• TASK DETAILS:
Only one stretch of the records below is wanted: the lines from the one holding "largely left out." through the one holding "12. Same-engine hazards.". Return it exactly, both ends included.

• SUPPLIED DATA:
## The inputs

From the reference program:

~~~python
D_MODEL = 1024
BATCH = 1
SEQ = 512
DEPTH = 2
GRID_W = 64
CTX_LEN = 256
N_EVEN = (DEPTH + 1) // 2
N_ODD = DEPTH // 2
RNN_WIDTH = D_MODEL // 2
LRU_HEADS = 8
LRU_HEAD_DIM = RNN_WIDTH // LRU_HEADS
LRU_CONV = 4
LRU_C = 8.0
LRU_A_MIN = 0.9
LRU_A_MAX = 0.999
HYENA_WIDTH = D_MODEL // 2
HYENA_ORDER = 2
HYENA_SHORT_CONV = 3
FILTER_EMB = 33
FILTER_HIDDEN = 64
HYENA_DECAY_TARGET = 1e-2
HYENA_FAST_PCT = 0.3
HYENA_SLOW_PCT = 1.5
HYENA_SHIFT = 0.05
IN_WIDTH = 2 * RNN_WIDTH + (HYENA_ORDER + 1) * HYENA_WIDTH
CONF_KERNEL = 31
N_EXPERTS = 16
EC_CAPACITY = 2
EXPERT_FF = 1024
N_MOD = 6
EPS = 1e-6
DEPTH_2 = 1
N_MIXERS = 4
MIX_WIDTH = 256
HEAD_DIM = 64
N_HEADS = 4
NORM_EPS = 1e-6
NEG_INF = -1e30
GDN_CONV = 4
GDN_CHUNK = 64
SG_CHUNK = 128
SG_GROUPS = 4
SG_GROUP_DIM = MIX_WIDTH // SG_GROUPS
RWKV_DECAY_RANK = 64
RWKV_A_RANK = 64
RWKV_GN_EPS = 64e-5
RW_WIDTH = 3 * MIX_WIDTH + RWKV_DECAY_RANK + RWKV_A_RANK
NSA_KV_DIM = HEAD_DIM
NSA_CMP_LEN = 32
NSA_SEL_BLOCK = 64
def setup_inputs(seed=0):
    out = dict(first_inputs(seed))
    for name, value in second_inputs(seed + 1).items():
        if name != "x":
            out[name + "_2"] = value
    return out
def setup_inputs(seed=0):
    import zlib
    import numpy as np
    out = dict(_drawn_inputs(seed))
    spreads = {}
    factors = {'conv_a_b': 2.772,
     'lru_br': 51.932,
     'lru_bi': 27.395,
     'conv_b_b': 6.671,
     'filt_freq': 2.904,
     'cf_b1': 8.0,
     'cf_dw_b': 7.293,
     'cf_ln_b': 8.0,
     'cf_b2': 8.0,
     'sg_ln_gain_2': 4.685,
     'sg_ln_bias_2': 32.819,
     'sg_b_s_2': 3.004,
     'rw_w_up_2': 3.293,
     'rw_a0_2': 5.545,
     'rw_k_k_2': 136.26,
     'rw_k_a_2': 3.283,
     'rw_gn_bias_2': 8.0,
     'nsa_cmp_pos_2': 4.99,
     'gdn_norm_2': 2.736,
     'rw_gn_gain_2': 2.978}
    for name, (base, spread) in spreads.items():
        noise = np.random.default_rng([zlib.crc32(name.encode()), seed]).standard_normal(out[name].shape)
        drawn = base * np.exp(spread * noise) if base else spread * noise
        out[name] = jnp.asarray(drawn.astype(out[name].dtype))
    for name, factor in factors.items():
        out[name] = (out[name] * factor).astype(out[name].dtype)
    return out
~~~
...
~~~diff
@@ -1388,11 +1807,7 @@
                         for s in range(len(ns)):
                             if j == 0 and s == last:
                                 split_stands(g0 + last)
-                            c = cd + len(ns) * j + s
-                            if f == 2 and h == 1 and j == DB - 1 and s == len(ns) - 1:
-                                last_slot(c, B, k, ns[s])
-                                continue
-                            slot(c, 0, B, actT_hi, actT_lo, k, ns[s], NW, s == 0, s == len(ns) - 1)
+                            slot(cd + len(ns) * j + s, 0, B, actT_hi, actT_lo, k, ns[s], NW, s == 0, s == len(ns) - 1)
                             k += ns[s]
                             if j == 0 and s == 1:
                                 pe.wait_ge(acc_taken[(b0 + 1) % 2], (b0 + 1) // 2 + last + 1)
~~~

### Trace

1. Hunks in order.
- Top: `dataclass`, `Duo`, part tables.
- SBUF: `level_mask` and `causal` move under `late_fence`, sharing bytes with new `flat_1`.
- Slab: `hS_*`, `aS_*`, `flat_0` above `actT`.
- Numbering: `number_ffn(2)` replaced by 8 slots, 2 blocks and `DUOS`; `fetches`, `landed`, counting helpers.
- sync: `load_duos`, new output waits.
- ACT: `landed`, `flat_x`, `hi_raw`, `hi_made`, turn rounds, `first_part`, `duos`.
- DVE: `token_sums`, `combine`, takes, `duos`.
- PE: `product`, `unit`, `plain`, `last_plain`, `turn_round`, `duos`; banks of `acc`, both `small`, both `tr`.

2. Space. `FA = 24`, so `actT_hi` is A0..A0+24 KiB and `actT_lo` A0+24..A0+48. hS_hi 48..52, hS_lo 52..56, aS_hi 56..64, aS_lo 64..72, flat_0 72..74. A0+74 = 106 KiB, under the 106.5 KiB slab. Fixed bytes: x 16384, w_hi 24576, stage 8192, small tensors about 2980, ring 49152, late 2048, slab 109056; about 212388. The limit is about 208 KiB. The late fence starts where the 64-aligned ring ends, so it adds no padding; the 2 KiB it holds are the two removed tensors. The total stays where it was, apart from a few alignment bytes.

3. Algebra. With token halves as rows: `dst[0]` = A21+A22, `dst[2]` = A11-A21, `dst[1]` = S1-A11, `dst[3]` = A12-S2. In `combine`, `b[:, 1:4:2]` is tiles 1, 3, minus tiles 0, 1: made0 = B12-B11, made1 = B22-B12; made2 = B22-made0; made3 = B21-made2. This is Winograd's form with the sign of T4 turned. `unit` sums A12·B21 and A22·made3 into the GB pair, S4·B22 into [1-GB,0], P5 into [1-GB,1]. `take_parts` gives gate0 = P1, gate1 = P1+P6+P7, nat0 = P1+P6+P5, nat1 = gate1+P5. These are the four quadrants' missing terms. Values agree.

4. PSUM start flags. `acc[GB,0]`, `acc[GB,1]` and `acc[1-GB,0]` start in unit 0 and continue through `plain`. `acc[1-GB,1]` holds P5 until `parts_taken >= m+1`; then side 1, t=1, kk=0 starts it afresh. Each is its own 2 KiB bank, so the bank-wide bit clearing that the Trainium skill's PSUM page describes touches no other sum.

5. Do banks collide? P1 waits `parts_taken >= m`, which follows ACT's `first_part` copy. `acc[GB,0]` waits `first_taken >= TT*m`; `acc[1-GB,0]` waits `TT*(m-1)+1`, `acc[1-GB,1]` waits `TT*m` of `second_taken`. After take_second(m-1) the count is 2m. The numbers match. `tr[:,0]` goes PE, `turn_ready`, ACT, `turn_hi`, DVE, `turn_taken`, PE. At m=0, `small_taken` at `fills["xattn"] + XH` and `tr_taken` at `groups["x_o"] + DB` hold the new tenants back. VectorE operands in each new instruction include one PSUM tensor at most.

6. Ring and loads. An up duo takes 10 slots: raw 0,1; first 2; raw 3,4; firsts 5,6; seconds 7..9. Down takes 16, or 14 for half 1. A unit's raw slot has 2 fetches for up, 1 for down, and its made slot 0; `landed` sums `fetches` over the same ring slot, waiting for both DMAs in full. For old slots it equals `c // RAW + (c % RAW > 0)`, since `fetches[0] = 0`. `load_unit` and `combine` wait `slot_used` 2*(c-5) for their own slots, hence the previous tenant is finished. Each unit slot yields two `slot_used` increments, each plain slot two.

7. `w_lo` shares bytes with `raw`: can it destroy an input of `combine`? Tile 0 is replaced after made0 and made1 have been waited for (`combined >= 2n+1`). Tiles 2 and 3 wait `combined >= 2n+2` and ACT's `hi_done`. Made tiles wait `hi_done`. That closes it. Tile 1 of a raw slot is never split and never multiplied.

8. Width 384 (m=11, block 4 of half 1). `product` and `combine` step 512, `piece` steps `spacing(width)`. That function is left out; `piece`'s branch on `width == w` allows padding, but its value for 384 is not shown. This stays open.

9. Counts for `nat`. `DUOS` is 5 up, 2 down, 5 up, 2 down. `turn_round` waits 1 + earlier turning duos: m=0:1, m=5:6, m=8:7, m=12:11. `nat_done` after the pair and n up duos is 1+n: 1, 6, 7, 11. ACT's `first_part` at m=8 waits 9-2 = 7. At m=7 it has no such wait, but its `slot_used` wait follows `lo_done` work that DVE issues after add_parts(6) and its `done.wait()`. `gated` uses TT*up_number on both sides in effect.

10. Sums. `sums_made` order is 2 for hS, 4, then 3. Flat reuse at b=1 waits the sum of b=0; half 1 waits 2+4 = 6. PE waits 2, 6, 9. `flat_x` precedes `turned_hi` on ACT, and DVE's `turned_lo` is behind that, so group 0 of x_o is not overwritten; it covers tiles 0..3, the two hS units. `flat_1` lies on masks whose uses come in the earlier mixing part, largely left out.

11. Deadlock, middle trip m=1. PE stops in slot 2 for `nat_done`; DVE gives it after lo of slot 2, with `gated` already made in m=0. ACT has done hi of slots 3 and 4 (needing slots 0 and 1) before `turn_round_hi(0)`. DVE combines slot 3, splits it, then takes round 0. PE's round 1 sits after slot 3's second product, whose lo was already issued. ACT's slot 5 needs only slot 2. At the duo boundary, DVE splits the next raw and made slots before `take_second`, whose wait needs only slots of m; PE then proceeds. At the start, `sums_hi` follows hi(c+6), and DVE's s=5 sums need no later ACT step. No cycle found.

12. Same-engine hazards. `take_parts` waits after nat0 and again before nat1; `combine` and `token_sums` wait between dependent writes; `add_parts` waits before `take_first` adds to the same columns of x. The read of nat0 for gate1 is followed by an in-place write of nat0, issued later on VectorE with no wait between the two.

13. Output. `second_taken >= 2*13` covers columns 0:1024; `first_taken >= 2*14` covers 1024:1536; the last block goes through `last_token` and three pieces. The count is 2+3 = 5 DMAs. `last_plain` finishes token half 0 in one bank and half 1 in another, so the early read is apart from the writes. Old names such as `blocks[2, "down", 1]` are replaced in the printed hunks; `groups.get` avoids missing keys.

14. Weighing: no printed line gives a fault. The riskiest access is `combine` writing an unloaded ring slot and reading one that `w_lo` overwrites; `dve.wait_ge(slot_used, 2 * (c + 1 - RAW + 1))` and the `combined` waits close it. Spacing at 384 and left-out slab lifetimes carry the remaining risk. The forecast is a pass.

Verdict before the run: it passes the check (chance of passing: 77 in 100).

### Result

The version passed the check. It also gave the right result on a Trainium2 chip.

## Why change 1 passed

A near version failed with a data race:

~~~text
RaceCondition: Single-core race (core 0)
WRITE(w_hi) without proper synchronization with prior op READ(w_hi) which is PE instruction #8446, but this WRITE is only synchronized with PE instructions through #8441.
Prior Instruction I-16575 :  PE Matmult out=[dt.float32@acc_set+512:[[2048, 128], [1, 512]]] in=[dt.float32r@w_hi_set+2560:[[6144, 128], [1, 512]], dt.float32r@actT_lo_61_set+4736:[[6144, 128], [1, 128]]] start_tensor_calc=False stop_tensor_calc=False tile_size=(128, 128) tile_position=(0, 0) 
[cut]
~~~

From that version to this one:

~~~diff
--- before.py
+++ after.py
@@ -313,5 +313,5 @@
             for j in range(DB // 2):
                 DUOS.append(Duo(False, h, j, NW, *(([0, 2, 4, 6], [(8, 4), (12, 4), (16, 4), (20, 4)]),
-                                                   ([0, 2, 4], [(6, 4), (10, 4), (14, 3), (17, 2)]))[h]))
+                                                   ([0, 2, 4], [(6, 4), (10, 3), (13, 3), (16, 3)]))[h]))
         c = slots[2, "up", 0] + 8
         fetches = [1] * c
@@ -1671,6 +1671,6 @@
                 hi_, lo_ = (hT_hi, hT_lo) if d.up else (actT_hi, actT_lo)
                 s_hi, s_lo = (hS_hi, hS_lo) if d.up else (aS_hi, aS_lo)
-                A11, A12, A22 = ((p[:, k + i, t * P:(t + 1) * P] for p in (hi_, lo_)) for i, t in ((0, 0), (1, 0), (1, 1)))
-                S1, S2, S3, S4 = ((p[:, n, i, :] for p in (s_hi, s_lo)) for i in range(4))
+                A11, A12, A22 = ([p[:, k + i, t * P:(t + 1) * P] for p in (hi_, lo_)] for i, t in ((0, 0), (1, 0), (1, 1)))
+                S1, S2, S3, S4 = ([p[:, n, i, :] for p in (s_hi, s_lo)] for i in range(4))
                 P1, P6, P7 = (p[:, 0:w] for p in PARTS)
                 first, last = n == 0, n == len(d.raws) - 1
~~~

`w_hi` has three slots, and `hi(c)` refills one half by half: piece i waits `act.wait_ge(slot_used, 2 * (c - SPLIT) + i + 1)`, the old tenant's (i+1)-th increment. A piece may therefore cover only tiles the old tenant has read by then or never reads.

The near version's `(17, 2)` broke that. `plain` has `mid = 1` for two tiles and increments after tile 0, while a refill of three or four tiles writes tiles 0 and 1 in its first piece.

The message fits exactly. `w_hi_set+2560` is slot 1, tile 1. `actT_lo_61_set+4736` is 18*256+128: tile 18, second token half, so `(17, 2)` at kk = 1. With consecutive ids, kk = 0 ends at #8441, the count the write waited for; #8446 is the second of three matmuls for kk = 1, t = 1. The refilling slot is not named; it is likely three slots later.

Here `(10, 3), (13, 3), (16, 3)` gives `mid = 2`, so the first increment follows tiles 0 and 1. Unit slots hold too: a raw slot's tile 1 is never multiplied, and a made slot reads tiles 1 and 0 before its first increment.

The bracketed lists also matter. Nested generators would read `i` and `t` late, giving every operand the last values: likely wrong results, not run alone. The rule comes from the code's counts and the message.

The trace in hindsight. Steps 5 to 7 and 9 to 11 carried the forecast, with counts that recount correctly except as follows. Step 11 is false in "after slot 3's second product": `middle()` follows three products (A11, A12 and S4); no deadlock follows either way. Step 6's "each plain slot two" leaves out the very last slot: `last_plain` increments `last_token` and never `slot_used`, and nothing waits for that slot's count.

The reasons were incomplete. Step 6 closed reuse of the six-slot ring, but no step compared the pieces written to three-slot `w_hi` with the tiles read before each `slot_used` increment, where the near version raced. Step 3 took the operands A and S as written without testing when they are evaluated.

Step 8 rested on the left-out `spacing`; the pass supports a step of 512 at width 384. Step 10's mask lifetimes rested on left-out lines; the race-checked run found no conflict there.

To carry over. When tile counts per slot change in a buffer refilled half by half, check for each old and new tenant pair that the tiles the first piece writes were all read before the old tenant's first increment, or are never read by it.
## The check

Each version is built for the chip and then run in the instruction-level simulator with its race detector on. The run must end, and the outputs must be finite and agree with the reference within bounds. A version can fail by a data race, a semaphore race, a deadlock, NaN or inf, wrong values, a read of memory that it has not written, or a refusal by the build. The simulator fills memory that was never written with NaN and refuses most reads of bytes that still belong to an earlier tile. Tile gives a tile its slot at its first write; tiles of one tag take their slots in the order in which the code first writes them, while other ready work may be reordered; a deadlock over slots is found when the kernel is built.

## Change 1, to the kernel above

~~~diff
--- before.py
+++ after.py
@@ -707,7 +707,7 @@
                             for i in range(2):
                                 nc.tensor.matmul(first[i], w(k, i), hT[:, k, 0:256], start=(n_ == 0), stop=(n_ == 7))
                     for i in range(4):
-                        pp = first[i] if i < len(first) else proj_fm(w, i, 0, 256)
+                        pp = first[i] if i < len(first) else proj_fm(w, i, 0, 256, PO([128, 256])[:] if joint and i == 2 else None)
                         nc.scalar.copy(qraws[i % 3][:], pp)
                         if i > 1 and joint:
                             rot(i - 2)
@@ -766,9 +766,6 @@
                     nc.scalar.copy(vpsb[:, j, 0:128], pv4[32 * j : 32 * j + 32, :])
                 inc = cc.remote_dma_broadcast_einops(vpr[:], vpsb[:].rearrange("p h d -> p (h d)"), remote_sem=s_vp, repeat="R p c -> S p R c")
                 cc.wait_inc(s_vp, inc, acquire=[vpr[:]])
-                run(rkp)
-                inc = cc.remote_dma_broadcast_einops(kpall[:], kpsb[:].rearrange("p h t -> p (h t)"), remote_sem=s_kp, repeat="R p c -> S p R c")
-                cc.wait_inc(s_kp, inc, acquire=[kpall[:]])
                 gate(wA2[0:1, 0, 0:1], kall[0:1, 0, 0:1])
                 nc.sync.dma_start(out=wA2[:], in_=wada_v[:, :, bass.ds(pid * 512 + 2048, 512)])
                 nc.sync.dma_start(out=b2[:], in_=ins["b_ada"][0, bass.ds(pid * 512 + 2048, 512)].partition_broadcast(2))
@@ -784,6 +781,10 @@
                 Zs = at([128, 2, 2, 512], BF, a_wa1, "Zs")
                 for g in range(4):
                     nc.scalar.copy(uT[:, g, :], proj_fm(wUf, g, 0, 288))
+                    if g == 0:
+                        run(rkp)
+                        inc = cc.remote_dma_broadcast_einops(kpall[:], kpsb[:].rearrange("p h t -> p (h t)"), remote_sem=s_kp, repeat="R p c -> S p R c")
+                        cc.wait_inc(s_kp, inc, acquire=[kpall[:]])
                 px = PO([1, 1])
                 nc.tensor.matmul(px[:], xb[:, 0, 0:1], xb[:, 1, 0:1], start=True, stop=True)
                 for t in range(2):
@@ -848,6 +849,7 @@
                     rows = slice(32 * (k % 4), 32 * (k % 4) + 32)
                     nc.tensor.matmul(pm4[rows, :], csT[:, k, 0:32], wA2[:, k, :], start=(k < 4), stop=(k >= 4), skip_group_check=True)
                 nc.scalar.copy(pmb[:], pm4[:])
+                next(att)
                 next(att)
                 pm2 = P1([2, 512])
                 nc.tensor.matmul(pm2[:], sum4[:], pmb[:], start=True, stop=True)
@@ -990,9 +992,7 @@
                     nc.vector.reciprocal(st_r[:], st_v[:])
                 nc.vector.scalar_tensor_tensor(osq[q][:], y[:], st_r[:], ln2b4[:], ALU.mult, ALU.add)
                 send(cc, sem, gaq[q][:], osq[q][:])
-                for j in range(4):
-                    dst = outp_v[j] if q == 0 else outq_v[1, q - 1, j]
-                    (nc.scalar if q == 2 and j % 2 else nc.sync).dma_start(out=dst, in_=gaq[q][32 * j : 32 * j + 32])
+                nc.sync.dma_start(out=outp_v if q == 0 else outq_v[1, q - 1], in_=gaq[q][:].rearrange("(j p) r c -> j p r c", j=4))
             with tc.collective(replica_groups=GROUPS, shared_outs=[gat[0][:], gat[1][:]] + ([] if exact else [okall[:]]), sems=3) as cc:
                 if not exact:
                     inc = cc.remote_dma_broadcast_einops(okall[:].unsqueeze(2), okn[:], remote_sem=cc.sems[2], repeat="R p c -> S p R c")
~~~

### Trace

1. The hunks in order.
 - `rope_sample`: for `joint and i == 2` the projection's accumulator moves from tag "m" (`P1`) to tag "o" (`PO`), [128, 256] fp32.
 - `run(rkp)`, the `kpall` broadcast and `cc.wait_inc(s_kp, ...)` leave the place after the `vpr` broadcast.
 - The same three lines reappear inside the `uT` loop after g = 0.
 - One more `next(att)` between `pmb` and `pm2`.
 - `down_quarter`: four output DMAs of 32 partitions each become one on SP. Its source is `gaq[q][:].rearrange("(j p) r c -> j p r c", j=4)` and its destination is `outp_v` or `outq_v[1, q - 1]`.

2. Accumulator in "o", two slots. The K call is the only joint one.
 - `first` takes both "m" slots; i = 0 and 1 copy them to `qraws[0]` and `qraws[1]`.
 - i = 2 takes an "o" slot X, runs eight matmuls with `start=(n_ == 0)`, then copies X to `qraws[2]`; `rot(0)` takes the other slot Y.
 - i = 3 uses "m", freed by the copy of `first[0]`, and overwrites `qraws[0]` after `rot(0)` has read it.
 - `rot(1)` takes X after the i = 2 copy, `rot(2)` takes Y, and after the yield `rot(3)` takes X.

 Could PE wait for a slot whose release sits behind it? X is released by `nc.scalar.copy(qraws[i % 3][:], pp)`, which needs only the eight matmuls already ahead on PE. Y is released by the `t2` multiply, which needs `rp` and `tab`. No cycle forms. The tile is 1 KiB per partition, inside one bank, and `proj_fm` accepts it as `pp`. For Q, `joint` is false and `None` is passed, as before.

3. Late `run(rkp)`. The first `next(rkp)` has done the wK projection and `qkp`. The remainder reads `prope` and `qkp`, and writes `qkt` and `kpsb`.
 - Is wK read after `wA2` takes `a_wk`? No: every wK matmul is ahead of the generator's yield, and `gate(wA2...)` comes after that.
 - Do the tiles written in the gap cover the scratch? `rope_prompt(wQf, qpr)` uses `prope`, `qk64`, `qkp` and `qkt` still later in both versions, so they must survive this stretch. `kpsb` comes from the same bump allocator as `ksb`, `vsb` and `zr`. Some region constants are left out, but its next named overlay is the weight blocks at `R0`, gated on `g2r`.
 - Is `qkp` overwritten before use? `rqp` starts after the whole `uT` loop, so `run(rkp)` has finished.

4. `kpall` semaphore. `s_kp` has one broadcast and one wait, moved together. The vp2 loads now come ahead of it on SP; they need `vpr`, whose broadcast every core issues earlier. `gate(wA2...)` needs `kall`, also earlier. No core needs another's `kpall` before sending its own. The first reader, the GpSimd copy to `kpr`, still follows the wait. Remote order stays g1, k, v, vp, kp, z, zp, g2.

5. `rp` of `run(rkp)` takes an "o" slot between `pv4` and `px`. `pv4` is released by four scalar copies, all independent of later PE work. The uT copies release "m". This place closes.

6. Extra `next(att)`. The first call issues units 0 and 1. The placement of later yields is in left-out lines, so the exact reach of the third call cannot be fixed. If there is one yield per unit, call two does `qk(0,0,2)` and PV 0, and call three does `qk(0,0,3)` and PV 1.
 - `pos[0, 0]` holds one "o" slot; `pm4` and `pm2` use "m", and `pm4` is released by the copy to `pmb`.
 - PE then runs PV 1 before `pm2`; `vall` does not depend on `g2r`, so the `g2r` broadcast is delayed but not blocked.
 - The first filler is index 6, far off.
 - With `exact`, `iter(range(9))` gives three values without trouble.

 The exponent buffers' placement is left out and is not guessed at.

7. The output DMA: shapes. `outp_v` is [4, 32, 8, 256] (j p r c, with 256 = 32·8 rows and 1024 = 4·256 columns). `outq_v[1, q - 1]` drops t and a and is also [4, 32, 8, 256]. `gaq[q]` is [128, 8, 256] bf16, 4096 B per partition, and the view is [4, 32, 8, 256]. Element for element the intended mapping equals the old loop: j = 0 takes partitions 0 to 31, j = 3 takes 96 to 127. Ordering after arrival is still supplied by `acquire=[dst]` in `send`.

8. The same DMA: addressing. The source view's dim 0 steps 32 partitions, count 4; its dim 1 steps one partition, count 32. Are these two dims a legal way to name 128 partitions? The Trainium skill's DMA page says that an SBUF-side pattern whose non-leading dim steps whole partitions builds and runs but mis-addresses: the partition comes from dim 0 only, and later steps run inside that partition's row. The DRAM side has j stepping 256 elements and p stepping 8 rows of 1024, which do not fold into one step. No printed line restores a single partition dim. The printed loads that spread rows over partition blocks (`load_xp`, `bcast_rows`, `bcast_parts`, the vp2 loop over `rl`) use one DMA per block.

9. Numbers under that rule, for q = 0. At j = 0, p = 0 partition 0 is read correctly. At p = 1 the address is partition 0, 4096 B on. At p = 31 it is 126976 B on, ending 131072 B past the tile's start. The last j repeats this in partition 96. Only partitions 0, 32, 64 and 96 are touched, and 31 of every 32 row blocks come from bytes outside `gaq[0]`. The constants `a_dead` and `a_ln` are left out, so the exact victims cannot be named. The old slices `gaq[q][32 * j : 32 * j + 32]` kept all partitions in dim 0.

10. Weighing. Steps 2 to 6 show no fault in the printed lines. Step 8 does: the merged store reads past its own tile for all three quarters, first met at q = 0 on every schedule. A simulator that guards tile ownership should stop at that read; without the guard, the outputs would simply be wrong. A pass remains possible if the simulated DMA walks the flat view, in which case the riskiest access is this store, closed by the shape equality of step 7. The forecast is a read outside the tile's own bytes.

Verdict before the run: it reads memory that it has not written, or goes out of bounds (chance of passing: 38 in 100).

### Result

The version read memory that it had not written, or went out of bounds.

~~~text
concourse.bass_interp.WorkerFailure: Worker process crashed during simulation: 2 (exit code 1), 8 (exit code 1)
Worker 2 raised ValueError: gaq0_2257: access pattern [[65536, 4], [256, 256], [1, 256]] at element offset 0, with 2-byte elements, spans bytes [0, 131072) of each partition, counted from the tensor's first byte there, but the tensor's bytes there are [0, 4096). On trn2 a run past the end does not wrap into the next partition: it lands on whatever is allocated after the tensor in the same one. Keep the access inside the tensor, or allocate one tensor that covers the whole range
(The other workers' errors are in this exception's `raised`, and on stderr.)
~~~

• ANSWER AREA:
10. Sums. `sums_made` order is 2 for hS, 4, then 3. Flat reuse at b=1 waits the sum of b=0; half 1 waits 2+4 = 6. PE waits 2, 6, 9. `flat_x` precedes `turned_hi` on ACT, and DVE's `turned_lo` is behind that, so group 0 of x_o is not overwritten; it covers tiles 0..3, the two hS units. `flat_1` lies on masks whose uses come in the earlier mixing part, largely left out.

11. Deadlock, middle trip m=1. PE stops in slot 2 for `nat_done`; DVE gives it after lo of slot 2, with `gated` already made in m=0. ACT has done hi of slots 3 and 4 (needing slots 0 and 1) before `turn_round_hi(0)`. DVE combines slot 3, splits it, then takes round 0. PE's round 1 sits after slot 3's second product, whose lo was already issued. ACT's slot 5 needs only slot 2. At the duo boundary, DVE splits the next raw and made slots before `take_second`, whose wait needs only slots of m; PE then proceeds. At the start, `sums_hi` follows hi(c+6), and DVE's s=5 sums need no later ACT step. No cycle found.

12. Same-engine hazards. `take_parts` waits after nat0 and again before nat1; `combine` and `token_sums` wait between dependent writes; `add_parts` waits before `take_first` adds to the same columns of x. The read of nat0 for gate1 is followed by an in-place write of nat0, issued later on VectorE with no wait between the two.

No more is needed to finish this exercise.